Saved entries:
————————

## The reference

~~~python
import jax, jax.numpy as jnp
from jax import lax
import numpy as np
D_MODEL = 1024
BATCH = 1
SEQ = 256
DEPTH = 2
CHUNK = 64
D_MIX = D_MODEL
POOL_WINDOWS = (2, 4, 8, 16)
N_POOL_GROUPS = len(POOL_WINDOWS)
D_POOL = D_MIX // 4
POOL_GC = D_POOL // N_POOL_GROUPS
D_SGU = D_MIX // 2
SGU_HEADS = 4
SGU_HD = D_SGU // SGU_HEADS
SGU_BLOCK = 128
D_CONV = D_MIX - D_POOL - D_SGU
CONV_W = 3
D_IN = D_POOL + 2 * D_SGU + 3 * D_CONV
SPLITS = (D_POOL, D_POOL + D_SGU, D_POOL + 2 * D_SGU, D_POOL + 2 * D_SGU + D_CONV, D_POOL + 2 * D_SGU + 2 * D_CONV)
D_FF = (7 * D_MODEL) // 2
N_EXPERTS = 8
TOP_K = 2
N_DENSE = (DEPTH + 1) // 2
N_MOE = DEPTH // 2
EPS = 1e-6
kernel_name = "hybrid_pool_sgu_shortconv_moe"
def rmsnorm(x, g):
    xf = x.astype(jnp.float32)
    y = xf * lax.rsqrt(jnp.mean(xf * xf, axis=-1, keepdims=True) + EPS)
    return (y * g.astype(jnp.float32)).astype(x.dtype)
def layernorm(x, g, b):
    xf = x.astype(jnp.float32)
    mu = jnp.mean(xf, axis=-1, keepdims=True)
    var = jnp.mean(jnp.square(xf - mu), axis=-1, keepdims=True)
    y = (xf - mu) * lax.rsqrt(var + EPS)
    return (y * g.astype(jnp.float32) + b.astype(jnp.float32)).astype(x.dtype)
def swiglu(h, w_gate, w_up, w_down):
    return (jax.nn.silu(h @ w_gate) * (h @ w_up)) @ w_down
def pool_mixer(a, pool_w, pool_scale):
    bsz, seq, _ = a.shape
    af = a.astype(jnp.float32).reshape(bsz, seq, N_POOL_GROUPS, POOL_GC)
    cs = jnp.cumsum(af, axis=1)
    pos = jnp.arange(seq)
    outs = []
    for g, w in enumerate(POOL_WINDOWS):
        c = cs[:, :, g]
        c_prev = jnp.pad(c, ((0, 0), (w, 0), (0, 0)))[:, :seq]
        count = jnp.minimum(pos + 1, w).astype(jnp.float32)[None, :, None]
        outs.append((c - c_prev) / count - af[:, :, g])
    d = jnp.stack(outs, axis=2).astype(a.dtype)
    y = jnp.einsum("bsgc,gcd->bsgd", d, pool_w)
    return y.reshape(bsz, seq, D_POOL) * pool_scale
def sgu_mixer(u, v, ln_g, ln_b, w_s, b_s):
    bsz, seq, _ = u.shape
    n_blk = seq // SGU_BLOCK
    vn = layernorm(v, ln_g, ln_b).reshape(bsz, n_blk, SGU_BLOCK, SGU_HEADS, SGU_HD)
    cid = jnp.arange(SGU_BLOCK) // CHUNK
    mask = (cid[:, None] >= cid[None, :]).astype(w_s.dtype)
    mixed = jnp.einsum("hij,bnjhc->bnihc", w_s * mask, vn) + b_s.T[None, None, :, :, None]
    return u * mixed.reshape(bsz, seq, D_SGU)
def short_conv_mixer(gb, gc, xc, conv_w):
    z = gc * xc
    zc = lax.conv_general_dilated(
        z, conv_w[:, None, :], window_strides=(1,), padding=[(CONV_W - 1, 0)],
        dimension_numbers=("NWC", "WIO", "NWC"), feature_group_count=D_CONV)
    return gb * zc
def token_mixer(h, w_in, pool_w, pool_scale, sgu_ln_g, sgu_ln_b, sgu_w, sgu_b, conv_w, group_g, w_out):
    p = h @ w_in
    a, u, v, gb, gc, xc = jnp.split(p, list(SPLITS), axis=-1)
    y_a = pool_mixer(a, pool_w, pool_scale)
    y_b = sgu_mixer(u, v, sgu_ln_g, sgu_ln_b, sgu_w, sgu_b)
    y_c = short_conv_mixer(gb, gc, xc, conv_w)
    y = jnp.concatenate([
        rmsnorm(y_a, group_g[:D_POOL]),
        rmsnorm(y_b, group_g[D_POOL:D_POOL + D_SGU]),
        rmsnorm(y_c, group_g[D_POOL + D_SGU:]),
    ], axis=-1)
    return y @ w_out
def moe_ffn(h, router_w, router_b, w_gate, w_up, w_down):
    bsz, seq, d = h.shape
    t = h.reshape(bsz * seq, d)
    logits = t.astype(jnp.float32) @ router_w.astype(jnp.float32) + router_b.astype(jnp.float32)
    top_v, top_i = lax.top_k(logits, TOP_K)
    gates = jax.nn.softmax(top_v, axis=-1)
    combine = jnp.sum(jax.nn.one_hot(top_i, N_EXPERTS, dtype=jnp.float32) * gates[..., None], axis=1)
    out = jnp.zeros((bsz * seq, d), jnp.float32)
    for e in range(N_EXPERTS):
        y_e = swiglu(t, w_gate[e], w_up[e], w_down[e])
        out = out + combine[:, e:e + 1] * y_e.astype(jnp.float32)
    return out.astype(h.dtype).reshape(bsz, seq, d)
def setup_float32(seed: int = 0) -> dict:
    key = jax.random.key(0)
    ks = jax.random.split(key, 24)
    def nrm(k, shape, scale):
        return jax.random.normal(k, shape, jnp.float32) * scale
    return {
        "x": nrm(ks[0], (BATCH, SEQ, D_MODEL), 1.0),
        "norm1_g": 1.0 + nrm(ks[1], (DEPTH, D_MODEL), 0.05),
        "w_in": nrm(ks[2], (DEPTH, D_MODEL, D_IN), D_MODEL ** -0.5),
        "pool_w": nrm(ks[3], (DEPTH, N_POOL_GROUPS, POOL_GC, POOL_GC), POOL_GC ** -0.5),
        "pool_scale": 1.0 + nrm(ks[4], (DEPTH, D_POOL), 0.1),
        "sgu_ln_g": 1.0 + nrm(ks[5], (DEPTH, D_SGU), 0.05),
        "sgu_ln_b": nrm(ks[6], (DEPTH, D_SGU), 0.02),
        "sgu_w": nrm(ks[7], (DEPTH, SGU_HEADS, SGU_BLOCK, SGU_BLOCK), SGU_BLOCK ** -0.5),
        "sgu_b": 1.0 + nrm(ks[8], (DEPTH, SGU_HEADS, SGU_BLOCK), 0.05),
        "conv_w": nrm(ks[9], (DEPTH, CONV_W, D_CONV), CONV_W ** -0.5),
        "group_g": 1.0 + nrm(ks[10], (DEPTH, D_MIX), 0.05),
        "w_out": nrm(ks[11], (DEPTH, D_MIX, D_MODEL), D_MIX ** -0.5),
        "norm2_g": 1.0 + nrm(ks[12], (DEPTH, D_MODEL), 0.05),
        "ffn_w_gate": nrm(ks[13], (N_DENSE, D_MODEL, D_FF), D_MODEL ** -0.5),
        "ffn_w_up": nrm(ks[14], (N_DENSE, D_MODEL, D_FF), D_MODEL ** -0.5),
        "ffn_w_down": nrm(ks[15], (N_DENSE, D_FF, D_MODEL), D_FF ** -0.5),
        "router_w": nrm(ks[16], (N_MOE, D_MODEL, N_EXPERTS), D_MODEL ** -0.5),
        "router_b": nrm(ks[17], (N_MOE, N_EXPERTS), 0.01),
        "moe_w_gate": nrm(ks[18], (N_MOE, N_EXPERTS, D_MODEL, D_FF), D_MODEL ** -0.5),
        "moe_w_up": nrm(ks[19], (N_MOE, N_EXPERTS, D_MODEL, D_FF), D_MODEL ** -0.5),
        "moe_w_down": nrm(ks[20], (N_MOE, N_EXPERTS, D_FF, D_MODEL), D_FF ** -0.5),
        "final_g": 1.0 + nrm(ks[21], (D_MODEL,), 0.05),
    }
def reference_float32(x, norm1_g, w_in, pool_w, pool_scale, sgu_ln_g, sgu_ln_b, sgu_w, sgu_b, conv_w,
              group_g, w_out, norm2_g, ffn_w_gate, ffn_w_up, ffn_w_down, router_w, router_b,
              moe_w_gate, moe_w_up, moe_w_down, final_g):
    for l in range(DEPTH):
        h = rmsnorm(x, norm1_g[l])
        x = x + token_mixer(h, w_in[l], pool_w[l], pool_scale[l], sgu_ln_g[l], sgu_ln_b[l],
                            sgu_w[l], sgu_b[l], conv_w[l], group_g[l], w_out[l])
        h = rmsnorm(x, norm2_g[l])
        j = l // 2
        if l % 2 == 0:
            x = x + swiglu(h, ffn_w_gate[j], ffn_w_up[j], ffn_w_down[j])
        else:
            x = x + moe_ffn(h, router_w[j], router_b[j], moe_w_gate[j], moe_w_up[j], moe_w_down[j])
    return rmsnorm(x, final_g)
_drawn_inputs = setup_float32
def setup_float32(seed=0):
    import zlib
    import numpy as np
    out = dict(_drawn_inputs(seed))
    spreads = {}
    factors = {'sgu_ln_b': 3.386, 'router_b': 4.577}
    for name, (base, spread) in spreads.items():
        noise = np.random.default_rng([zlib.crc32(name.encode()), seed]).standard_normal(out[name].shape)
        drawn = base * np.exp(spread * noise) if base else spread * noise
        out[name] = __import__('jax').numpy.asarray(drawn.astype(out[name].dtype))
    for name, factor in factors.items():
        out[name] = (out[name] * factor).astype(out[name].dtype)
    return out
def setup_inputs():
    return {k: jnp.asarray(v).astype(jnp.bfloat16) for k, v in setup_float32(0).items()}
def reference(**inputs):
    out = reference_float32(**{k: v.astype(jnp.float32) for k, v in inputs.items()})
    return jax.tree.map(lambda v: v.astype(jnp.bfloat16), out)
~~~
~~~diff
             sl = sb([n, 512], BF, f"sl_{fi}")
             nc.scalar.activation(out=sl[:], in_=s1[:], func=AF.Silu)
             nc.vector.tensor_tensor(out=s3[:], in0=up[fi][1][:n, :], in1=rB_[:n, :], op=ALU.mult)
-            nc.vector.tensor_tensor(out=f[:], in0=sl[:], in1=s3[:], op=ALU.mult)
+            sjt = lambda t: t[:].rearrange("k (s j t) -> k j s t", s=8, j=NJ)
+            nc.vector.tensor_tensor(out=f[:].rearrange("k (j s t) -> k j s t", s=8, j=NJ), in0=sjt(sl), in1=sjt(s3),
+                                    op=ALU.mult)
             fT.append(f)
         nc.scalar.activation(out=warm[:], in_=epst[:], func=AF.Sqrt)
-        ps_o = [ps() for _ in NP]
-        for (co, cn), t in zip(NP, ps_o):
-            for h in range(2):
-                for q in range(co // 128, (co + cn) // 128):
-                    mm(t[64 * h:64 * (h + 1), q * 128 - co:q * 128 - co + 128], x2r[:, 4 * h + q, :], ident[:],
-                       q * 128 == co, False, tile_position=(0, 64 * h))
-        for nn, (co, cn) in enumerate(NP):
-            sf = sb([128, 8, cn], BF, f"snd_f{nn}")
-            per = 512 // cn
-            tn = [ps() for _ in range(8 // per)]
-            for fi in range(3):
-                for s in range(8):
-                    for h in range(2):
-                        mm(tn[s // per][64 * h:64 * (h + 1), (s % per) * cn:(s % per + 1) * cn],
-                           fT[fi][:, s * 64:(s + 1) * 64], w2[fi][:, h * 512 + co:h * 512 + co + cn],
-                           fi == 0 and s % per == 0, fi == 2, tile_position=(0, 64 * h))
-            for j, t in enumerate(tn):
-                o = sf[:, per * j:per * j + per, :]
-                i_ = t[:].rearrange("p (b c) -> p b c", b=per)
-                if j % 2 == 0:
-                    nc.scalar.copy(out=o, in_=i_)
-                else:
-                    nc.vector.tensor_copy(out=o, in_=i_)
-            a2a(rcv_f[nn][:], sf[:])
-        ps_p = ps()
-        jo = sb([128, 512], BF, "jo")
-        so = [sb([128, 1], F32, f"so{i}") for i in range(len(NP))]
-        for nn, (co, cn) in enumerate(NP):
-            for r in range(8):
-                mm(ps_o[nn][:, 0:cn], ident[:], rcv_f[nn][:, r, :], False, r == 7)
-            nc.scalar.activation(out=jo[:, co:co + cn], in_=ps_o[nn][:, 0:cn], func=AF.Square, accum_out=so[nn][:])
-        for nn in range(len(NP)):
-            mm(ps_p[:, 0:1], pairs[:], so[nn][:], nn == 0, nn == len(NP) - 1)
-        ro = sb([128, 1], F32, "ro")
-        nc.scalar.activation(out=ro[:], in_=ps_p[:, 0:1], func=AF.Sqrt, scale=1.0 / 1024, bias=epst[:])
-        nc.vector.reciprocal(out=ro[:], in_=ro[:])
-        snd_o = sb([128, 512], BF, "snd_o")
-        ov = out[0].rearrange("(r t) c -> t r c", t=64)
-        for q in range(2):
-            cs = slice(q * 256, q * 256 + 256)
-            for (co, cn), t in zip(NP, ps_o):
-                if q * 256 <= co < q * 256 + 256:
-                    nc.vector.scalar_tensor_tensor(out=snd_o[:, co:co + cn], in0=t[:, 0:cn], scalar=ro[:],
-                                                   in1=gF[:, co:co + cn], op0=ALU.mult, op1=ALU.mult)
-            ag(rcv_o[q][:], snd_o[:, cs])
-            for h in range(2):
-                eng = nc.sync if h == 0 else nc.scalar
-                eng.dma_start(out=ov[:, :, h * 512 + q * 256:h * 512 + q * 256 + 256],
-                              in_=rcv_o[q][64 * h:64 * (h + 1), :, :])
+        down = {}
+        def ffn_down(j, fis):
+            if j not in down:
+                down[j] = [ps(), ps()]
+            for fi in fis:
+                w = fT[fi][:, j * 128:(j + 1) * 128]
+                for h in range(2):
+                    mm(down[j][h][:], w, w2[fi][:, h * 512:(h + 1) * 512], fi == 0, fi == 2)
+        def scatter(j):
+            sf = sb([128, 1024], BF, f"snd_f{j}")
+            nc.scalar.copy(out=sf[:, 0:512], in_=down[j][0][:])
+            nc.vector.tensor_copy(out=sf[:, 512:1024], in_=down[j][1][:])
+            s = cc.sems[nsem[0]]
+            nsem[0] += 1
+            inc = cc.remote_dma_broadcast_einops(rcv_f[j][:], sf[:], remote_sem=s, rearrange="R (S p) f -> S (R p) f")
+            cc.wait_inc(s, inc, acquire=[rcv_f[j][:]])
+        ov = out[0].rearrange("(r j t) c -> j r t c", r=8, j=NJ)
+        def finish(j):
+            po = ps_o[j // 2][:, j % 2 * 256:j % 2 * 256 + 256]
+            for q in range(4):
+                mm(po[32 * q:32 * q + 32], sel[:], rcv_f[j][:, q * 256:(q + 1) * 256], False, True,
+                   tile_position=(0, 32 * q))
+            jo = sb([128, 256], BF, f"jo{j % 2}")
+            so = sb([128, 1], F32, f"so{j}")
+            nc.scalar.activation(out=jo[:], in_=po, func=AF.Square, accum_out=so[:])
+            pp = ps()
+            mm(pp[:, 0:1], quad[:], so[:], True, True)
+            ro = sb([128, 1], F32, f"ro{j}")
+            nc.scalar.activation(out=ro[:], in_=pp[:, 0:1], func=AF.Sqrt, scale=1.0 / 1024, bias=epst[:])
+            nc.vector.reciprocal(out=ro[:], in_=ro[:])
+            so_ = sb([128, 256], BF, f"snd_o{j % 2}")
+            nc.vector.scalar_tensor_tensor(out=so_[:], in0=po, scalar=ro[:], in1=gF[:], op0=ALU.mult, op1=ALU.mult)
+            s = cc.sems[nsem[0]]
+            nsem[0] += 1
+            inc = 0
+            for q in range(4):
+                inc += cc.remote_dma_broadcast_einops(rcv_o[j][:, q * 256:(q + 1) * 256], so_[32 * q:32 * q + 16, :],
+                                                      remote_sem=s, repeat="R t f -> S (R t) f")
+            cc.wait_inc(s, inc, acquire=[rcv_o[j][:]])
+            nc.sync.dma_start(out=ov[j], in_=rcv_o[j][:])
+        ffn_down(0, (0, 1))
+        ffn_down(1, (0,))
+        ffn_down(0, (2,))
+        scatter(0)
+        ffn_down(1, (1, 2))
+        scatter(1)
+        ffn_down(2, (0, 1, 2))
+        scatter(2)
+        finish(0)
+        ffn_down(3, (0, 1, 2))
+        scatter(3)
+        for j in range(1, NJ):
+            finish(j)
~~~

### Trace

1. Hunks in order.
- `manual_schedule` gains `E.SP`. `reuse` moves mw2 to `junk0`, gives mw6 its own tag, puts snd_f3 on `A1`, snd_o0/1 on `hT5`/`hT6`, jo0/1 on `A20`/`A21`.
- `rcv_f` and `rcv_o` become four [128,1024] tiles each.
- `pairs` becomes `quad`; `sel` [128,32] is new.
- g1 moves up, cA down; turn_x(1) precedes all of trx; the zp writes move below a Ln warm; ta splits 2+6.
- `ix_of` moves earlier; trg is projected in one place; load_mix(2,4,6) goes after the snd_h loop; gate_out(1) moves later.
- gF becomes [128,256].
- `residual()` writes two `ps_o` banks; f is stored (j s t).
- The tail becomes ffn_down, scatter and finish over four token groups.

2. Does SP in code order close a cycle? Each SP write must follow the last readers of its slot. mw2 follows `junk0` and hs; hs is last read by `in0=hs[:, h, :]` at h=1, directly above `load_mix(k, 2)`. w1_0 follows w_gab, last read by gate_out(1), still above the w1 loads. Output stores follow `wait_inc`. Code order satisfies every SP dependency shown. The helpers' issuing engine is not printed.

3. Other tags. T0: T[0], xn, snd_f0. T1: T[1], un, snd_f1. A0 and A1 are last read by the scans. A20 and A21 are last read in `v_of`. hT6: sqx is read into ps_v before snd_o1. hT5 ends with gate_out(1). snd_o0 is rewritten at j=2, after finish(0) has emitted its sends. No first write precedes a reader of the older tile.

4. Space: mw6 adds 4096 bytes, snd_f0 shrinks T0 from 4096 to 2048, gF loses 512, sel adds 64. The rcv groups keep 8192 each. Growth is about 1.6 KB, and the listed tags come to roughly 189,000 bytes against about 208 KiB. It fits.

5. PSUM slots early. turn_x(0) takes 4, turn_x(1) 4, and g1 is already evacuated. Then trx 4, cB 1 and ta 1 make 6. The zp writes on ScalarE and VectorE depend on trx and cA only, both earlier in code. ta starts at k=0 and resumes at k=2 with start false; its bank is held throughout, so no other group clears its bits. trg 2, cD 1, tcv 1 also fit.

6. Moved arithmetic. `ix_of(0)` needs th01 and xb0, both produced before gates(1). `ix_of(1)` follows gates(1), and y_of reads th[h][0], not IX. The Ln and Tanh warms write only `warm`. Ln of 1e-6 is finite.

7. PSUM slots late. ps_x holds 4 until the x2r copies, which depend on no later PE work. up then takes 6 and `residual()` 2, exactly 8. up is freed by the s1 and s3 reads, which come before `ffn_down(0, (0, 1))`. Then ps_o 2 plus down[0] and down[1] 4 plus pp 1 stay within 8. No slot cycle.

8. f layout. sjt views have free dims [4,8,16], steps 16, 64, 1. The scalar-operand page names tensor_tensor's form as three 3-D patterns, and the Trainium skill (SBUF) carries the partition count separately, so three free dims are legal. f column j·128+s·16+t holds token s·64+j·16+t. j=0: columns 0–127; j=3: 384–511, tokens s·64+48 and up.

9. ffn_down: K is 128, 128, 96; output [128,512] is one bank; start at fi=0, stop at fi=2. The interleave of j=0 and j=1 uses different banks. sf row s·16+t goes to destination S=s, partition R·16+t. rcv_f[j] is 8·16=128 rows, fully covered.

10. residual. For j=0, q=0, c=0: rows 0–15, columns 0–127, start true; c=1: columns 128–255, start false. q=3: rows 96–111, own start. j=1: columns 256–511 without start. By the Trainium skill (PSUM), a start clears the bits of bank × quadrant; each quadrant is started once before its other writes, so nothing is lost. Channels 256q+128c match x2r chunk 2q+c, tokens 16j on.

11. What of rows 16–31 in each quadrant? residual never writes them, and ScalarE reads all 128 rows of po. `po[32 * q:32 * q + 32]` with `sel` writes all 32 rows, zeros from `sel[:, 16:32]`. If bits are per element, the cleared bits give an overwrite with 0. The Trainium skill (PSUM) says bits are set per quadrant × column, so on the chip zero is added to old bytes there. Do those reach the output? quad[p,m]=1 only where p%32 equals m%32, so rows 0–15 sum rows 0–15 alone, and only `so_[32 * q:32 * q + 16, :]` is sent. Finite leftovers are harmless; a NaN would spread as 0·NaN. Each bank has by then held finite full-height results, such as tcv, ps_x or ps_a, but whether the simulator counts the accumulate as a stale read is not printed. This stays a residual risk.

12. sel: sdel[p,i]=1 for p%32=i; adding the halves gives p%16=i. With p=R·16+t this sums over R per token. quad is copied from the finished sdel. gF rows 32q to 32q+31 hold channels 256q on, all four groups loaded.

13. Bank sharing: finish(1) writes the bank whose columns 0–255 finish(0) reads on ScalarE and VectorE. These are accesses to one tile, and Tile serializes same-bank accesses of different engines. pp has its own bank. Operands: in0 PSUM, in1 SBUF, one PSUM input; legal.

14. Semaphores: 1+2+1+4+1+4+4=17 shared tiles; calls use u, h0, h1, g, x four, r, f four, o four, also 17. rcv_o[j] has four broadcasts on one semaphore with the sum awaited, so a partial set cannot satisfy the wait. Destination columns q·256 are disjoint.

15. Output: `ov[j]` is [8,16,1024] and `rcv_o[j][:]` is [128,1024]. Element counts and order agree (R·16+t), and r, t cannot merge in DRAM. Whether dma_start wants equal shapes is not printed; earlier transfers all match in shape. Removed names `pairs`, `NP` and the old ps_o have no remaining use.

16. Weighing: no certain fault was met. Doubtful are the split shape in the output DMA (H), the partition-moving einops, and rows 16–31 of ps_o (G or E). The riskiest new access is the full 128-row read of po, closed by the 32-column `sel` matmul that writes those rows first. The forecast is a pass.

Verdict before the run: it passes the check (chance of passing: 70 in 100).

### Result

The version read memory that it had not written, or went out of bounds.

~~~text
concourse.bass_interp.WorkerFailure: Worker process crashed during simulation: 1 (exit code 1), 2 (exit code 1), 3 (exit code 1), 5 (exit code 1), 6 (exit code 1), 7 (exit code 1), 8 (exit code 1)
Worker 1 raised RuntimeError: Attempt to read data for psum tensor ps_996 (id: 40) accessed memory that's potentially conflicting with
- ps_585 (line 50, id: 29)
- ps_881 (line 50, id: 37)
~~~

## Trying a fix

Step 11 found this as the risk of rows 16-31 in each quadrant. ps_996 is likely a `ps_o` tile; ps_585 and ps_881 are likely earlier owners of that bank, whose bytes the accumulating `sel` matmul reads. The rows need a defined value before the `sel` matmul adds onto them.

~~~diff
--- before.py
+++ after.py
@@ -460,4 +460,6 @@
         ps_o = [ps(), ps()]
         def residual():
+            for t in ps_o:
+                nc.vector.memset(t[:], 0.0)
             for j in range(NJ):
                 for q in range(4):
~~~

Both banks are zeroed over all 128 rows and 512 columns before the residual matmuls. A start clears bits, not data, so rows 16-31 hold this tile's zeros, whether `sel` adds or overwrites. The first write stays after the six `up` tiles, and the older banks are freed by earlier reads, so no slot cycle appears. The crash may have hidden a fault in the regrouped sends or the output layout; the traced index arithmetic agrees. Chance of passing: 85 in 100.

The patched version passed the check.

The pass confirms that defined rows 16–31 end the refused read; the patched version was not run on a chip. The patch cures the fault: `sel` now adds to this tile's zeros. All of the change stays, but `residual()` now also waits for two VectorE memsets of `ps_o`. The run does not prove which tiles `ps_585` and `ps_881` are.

————————

What is required
Show the lines of the records above that mention "memory".

Written reply
The version read memory that it had not written, or went out of bounds.
Worker 1 raised RuntimeError: Attempt to read data for psum tensor ps_996 (id: 40) accessed memory that's potentially conflicting with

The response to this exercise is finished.